◆ **Given records**:
++++++++++

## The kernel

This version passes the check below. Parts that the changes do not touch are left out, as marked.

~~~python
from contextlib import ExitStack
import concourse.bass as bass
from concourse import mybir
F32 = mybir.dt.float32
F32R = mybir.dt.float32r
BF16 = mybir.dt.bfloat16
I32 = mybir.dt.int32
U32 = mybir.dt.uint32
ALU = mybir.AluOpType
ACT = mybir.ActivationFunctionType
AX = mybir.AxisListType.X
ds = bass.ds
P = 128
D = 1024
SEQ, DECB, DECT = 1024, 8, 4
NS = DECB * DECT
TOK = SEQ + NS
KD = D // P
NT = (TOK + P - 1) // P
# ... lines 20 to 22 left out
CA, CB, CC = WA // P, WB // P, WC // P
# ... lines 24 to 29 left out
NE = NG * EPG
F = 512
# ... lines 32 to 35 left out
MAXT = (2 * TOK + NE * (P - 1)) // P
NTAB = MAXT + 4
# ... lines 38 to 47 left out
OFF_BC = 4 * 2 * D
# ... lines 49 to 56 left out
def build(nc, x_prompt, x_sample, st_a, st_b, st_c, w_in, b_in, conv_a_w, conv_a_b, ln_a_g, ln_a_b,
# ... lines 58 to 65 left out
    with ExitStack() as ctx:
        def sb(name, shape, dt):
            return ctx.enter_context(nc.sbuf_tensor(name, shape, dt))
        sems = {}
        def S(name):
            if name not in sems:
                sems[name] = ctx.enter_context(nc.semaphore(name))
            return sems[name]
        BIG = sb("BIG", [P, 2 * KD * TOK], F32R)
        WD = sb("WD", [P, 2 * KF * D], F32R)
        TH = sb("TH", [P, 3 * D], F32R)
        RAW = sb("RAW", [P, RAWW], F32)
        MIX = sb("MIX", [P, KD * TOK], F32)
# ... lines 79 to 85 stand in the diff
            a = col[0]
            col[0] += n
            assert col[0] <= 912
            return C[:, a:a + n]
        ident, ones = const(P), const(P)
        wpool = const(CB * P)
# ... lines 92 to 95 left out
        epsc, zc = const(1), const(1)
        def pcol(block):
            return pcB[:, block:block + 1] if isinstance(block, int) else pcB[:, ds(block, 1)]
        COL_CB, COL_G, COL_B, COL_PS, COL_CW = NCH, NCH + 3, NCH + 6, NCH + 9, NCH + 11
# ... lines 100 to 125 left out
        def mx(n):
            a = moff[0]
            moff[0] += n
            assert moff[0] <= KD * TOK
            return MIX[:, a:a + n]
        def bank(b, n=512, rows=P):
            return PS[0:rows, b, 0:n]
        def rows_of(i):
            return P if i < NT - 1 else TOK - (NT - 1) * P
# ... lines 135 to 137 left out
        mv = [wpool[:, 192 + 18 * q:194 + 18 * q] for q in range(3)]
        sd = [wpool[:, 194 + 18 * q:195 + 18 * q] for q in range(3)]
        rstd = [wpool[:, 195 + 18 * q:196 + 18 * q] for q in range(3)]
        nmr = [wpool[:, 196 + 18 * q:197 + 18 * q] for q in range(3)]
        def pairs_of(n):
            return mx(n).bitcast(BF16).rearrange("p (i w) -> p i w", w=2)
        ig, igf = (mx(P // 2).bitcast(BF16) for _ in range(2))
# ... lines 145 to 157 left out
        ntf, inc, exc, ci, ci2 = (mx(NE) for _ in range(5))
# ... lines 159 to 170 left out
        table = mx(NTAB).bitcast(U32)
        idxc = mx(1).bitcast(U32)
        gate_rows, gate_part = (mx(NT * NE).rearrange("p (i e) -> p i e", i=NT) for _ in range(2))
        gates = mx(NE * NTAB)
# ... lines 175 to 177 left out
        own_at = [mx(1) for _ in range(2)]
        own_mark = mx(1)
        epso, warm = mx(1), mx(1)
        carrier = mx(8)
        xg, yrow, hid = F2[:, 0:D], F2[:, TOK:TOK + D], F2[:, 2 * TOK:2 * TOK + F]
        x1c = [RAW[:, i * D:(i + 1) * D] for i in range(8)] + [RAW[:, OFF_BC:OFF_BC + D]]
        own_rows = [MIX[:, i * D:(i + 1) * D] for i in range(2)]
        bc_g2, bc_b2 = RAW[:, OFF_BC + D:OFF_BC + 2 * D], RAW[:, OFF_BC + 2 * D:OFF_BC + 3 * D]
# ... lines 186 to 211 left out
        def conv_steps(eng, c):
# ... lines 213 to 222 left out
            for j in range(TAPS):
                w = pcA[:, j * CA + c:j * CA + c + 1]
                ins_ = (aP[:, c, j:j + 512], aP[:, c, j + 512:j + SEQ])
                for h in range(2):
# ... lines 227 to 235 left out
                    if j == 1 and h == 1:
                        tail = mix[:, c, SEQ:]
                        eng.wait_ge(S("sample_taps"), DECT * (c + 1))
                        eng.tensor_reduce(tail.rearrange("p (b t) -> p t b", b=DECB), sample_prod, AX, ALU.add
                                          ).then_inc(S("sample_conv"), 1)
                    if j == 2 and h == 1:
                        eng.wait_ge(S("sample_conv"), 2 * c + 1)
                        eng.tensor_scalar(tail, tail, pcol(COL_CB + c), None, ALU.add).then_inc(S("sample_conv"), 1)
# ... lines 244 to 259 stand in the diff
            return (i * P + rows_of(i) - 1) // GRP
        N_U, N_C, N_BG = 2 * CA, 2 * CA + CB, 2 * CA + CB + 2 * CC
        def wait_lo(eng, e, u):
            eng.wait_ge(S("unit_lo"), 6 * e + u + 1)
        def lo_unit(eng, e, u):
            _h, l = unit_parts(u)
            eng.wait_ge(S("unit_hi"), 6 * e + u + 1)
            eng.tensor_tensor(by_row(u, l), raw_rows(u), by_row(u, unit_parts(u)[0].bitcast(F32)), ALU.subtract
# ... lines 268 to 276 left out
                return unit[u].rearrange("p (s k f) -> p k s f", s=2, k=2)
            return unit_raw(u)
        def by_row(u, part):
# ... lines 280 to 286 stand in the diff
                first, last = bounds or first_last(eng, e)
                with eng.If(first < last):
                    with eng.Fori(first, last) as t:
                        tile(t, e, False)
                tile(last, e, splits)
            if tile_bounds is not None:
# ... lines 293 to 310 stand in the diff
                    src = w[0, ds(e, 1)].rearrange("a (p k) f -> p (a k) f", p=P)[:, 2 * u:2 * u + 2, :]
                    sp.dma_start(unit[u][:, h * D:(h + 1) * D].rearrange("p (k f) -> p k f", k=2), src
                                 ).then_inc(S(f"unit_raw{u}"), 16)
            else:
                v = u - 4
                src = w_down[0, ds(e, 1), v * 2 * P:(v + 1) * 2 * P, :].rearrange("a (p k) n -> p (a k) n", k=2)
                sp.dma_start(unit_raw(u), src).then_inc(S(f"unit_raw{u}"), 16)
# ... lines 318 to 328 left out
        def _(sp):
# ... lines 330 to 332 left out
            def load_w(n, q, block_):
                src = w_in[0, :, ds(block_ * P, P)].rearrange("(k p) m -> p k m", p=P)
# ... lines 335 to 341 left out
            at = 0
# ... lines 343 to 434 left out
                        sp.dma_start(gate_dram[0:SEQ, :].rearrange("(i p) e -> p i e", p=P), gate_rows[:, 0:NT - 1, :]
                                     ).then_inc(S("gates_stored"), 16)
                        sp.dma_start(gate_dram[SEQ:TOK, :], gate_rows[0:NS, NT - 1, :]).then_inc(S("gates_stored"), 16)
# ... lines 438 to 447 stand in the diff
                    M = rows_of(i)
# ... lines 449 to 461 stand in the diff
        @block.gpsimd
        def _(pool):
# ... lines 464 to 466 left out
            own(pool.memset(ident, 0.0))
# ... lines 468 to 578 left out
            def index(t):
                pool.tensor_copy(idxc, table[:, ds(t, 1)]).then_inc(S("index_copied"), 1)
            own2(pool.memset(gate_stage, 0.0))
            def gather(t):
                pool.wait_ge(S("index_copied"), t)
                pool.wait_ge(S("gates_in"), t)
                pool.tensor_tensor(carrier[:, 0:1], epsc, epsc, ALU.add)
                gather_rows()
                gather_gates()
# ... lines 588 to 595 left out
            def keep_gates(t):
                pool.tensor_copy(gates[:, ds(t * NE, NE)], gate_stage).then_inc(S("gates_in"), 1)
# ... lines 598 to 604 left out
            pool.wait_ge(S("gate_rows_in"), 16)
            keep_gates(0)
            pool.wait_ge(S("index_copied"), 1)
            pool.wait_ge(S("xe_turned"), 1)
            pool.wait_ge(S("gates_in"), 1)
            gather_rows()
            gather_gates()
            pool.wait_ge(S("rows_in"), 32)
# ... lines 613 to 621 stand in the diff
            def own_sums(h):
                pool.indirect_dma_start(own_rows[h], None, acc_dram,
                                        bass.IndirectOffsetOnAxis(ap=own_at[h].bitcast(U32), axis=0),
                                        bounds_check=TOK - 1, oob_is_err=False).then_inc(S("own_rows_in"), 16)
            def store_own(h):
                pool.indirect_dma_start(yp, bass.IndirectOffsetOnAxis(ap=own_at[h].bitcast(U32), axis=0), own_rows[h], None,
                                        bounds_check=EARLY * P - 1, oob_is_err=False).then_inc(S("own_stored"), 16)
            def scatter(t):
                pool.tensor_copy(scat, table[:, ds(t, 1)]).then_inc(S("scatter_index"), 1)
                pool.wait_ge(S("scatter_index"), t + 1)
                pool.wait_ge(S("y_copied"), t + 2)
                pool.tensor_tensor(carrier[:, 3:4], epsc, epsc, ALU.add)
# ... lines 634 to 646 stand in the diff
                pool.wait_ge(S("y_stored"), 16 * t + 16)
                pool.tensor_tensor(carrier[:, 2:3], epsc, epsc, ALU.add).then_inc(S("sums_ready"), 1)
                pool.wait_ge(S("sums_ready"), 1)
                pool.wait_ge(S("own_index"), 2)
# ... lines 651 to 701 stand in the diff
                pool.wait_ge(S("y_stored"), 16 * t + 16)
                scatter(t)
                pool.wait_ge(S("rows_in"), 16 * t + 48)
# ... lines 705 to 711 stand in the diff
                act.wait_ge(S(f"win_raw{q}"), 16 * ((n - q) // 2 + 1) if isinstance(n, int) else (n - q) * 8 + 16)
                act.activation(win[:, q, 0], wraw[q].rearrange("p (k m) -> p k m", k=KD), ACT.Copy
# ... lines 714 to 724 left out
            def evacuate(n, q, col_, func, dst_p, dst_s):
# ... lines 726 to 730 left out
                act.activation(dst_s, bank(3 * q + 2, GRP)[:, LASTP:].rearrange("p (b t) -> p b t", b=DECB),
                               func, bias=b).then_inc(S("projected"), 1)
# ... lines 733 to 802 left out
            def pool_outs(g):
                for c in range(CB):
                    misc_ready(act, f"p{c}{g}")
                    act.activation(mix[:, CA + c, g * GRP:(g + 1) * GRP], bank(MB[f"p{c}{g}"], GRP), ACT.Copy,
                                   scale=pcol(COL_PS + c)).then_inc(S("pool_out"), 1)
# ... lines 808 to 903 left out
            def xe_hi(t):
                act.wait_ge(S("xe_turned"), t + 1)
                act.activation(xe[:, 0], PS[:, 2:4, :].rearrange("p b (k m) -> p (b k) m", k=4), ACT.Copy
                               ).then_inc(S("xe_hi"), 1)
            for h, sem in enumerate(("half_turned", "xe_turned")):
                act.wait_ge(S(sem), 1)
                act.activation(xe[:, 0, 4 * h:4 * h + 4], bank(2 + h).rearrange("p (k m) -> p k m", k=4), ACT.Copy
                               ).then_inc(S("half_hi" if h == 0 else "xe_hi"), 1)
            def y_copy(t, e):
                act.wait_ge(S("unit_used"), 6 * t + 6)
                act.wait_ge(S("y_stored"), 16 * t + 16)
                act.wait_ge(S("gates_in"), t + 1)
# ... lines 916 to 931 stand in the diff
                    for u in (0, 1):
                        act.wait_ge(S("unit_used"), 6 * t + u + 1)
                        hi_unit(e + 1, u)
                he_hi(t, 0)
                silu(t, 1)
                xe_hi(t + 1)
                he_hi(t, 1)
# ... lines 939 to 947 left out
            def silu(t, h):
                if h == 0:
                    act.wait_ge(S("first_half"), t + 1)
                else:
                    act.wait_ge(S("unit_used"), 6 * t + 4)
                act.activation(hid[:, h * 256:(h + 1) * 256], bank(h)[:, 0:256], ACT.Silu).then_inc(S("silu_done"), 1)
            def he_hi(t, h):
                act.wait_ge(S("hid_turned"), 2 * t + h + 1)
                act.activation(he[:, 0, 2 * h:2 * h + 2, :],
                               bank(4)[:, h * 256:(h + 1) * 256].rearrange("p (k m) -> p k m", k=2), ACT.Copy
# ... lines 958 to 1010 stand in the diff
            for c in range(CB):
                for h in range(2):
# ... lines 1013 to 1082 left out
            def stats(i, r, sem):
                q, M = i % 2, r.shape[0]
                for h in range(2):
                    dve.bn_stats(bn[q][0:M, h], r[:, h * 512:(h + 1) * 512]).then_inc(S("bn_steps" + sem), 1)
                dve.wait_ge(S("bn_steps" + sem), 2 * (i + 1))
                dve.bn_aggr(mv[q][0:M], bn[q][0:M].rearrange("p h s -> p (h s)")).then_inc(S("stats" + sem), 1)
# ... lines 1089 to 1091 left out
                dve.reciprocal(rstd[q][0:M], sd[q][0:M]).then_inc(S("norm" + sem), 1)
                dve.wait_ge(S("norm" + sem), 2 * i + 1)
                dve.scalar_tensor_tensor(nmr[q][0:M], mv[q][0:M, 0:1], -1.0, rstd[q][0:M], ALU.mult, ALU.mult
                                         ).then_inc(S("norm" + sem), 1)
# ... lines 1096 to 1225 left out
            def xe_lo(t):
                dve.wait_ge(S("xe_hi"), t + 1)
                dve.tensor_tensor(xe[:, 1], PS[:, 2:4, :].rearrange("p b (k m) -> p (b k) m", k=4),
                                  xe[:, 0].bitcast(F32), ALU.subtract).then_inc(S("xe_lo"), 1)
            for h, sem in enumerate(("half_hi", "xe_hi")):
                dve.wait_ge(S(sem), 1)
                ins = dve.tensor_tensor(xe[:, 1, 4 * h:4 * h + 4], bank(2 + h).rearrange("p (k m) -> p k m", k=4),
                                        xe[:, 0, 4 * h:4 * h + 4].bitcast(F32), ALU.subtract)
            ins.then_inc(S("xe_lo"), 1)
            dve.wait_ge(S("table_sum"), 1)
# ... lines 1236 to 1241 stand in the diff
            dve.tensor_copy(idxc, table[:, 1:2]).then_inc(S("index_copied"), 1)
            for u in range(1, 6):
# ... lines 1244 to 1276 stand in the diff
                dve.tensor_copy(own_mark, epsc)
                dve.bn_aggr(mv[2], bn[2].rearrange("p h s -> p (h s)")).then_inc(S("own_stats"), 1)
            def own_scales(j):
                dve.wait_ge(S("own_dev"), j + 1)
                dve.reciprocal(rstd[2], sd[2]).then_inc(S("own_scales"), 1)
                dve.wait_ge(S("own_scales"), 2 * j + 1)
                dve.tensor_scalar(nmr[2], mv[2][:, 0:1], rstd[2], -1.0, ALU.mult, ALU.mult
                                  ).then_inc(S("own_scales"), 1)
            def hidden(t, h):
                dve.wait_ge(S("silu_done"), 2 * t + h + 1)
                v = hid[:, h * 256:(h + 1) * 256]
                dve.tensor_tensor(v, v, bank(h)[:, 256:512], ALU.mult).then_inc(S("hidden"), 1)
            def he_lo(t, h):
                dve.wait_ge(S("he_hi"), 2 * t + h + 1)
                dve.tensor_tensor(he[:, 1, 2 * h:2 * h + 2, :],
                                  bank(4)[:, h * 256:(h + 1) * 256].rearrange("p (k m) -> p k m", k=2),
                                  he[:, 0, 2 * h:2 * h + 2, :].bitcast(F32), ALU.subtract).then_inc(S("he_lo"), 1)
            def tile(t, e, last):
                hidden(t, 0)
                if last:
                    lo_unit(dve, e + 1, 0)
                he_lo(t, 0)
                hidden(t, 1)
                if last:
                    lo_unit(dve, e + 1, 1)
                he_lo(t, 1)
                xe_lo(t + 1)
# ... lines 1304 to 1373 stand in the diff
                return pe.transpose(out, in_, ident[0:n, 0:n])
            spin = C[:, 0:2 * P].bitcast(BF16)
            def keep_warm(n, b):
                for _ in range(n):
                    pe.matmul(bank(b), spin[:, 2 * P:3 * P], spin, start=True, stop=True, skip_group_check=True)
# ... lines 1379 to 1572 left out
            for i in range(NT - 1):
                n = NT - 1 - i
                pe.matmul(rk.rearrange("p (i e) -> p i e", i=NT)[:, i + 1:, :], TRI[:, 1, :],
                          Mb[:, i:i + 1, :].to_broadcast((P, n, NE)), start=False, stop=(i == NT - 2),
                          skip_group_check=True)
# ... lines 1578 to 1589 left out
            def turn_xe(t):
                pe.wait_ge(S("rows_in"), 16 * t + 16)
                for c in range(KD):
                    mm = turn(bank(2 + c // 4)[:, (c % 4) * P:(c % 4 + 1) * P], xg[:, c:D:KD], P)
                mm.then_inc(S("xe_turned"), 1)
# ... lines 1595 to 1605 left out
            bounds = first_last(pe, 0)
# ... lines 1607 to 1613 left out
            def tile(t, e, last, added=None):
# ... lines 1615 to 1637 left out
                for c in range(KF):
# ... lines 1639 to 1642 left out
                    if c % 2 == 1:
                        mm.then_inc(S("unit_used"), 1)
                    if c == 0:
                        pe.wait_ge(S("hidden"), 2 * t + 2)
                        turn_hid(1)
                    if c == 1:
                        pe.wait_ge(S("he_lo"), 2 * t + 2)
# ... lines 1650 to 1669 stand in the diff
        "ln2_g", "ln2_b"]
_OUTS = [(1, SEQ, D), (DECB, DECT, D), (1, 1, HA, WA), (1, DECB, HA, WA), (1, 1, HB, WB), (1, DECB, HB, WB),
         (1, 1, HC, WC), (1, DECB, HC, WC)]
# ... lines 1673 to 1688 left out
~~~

++++++++++

◆ **What you are asked to do**: Output the lines above between the one holding "return sems[name]" and the one holding "table = mx(NTAB).bitcast(U32)", inclusive, with nothing before or after them.

◆ **Task response**:
            return sems[name]
        BIG = sb("BIG", [P, 2 * KD * TOK], F32R)
        WD = sb("WD", [P, 2 * KF * D], F32R)
        TH = sb("TH", [P, 3 * D], F32R)
        RAW = sb("RAW", [P, RAWW], F32)
        MIX = sb("MIX", [P, KD * TOK], F32)
# ... lines 79 to 85 stand in the diff
            a = col[0]
            col[0] += n
            assert col[0] <= 912
            return C[:, a:a + n]
        ident, ones = const(P), const(P)
        wpool = const(CB * P)
# ... lines 92 to 95 left out
        epsc, zc = const(1), const(1)
        def pcol(block):
            return pcB[:, block:block + 1] if isinstance(block, int) else pcB[:, ds(block, 1)]
        COL_CB, COL_G, COL_B, COL_PS, COL_CW = NCH, NCH + 3, NCH + 6, NCH + 9, NCH + 11
# ... lines 100 to 125 left out
        def mx(n):
            a = moff[0]
            moff[0] += n
            assert moff[0] <= KD * TOK
            return MIX[:, a:a + n]
        def bank(b, n=512, rows=P):
            return PS[0:rows, b, 0:n]
        def rows_of(i):
            return P if i < NT - 1 else TOK - (NT - 1) * P
# ... lines 135 to 137 left out
        mv = [wpool[:, 192 + 18 * q:194 + 18 * q] for q in range(3)]
        sd = [wpool[:, 194 + 18 * q:195 + 18 * q] for q in range(3)]
        rstd = [wpool[:, 195 + 18 * q:196 + 18 * q] for q in range(3)]
        nmr = [wpool[:, 196 + 18 * q:197 + 18 * q] for q in range(3)]
        def pairs_of(n):
            return mx(n).bitcast(BF16).rearrange("p (i w) -> p i w", w=2)
        ig, igf = (mx(P // 2).bitcast(BF16) for _ in range(2))
# ... lines 145 to 157 left out
        ntf, inc, exc, ci, ci2 = (mx(NE) for _ in range(5))
# ... lines 159 to 170 left out
        table = mx(NTAB).bitcast(U32)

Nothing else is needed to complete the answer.